● **YOUR GOAL**: Using the listing below, select the lines with the word "once" and copy them.

DATASET EXTRACT below:

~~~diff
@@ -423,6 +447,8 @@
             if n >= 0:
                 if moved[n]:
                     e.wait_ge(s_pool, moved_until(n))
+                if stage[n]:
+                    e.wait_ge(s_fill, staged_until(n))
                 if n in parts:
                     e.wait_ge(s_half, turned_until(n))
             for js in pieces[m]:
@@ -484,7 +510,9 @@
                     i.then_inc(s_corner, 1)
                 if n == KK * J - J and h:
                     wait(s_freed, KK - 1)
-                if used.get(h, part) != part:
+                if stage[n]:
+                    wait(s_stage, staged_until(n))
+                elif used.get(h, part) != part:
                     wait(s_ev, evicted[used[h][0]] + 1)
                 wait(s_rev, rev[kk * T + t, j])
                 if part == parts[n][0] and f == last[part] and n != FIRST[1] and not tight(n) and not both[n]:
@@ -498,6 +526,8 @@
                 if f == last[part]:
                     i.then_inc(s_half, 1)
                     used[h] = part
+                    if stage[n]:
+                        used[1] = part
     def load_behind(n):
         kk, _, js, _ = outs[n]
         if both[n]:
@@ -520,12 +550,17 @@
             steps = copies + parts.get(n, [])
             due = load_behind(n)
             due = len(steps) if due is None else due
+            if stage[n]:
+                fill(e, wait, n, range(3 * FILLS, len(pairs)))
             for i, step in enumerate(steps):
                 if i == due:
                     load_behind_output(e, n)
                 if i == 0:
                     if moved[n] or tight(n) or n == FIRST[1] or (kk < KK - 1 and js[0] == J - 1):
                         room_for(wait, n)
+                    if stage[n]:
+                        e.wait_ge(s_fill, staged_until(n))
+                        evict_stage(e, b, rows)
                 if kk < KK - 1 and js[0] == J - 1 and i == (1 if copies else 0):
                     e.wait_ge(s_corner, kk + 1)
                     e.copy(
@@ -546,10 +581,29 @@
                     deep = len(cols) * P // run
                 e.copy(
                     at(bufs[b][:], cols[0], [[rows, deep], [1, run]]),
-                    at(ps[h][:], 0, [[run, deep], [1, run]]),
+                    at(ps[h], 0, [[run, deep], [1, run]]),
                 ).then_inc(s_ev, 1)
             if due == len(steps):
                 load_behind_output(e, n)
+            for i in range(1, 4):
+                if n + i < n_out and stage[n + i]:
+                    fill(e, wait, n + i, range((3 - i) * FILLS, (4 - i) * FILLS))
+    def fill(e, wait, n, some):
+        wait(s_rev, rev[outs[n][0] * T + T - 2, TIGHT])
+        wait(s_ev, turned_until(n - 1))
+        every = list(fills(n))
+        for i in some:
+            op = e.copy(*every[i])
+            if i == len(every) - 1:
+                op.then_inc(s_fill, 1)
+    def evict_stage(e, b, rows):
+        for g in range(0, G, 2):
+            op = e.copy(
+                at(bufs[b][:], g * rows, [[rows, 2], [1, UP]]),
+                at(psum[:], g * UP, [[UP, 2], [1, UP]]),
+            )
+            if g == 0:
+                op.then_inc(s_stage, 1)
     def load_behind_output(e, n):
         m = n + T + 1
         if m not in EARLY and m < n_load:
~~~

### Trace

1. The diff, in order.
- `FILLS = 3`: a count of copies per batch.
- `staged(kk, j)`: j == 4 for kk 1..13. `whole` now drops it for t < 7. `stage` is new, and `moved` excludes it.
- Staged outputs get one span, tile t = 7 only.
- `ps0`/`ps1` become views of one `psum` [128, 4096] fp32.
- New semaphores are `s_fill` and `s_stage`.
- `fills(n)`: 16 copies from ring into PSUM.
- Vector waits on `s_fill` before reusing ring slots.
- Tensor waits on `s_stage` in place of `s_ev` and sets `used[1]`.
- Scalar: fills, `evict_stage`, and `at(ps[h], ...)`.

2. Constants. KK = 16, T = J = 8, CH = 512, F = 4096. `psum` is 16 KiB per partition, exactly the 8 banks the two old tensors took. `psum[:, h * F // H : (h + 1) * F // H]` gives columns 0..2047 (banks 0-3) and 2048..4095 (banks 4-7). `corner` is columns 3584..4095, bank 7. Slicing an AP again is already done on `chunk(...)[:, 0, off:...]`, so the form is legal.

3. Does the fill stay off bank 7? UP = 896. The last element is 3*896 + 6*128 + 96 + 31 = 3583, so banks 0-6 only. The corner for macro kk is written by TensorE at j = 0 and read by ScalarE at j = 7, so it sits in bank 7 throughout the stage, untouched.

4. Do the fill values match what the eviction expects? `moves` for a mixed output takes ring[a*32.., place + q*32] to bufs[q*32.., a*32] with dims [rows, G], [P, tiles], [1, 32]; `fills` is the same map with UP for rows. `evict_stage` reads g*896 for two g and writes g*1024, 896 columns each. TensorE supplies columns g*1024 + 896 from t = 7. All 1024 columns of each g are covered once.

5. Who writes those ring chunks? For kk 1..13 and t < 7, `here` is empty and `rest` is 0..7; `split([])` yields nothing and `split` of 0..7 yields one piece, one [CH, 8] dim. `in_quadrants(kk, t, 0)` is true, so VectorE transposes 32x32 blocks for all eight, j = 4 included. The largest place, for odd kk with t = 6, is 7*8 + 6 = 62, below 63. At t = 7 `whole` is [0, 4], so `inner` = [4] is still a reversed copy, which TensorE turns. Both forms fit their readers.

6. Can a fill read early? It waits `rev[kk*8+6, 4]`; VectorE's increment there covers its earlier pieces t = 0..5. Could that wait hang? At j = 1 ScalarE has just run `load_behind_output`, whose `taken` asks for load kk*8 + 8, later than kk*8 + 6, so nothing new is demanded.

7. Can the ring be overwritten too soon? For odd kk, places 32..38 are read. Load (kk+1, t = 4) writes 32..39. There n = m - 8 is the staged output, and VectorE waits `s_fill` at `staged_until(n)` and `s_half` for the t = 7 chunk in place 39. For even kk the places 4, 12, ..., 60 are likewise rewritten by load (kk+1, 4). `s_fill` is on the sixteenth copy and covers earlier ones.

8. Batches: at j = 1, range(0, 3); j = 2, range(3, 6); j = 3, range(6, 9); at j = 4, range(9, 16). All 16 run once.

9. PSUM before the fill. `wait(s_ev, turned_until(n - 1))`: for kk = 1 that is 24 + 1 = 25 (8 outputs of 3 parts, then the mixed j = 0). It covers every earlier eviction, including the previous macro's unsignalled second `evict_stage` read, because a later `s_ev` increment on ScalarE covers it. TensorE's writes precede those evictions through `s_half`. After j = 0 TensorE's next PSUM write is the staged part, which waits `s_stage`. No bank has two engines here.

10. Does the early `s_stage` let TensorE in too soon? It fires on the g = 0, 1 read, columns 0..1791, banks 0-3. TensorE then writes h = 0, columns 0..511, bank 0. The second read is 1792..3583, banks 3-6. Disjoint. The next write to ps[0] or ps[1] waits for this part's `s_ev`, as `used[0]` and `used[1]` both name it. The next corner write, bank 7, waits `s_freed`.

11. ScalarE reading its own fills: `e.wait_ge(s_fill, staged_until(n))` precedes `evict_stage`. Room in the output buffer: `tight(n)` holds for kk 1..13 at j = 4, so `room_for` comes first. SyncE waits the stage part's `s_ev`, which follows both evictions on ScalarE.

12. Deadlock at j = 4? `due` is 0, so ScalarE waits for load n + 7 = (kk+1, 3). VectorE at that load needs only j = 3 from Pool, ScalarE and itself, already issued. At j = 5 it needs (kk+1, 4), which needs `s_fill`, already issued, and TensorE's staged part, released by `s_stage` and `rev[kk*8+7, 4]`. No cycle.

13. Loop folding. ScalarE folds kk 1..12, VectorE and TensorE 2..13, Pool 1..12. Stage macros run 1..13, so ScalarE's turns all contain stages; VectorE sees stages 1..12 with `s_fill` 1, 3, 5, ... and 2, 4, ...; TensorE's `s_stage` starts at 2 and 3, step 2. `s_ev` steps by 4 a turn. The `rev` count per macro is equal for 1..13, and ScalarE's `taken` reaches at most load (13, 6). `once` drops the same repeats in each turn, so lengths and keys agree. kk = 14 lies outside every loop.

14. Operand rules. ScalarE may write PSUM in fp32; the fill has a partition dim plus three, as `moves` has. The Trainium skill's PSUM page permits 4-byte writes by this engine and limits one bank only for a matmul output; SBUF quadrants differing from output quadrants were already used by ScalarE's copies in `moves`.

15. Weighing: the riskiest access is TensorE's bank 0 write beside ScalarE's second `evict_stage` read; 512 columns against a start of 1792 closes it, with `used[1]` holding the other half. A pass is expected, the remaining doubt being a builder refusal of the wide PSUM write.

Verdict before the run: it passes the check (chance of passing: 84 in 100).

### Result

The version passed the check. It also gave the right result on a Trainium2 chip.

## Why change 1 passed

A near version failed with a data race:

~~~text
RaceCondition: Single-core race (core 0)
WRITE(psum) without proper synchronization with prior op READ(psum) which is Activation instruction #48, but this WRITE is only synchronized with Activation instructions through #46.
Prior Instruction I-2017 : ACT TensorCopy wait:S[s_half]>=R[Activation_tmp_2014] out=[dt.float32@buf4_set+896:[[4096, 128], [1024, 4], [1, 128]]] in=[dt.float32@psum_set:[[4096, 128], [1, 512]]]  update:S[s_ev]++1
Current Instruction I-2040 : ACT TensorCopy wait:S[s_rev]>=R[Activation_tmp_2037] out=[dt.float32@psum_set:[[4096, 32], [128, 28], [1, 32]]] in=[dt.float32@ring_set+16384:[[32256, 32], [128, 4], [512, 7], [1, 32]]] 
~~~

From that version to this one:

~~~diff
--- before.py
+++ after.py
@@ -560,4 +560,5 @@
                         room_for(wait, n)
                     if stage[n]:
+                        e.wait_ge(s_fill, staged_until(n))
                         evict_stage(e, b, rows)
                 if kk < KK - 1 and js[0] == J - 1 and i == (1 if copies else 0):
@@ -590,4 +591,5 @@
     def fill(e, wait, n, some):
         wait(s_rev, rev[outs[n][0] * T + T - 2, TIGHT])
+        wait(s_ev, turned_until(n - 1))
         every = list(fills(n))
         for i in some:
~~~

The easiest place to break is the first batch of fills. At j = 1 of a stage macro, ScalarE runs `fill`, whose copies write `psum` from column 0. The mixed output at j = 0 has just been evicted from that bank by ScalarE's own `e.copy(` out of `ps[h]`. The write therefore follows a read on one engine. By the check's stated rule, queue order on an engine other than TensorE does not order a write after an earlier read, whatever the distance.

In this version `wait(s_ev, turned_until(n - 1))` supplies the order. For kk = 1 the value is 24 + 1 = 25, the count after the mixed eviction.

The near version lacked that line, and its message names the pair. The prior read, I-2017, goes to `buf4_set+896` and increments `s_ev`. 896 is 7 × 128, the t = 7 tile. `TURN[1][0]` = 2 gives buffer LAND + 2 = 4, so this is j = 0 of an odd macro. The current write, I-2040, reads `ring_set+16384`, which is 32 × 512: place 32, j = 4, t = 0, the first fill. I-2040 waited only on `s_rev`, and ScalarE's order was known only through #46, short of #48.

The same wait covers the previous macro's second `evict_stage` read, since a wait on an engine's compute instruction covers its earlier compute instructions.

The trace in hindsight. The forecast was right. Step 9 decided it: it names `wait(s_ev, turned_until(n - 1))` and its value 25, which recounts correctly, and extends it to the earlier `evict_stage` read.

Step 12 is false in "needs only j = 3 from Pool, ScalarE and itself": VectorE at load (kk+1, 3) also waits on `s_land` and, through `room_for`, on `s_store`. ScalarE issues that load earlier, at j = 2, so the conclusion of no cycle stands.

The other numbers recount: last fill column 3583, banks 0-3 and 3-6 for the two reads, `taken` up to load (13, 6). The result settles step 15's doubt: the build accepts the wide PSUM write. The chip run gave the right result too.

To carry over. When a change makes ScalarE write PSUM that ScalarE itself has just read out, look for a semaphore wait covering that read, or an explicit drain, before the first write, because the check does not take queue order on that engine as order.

End of DATASET EXTRACT.
DATASET EXTRACT below:

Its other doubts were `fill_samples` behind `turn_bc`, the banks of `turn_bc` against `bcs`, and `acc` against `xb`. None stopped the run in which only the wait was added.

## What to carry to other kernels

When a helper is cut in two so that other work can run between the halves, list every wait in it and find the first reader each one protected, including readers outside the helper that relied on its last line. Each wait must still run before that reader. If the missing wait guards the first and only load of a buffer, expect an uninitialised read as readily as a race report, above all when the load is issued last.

End of DATASET EXTRACT.

● **SOLUTION TO THE PROBLEM**:
4. Do the fill values match what the eviction expects? `moves` for a mixed output takes ring[a*32.., place + q*32] to bufs[q*32.., a*32] with dims [rows, G], [P, tiles], [1, 32]; `fills` is the same map with UP for rows. `evict_stage` reads g*896 for two g and writes g*1024, 896 columns each. TensorE supplies columns g*1024 + 896 from t = 7. All 1024 columns of each g are covered once.
8. Batches: at j = 1, range(0, 3); j = 2, range(3, 6); j = 3, range(6, 9); at j = 4, range(9, 16). All 16 run once.
13. Loop folding. ScalarE folds kk 1..12, VectorE and TensorE 2..13, Pool 1..12. Stage macros run 1..13, so ScalarE's turns all contain stages; VectorE sees stages 1..12 with `s_fill` 1, 3, 5, ... and 2, 4, ...; TensorE's `s_stage` starts at 2 and 3, step 2. `s_ev` steps by 4 a turn. The `rev` count per macro is equal for 1..13, and ScalarE's `taken` reaches at most load (13, 6). `once` drops the same repeats in each turn, so lengths and keys agree. kk = 14 lies outside every loop.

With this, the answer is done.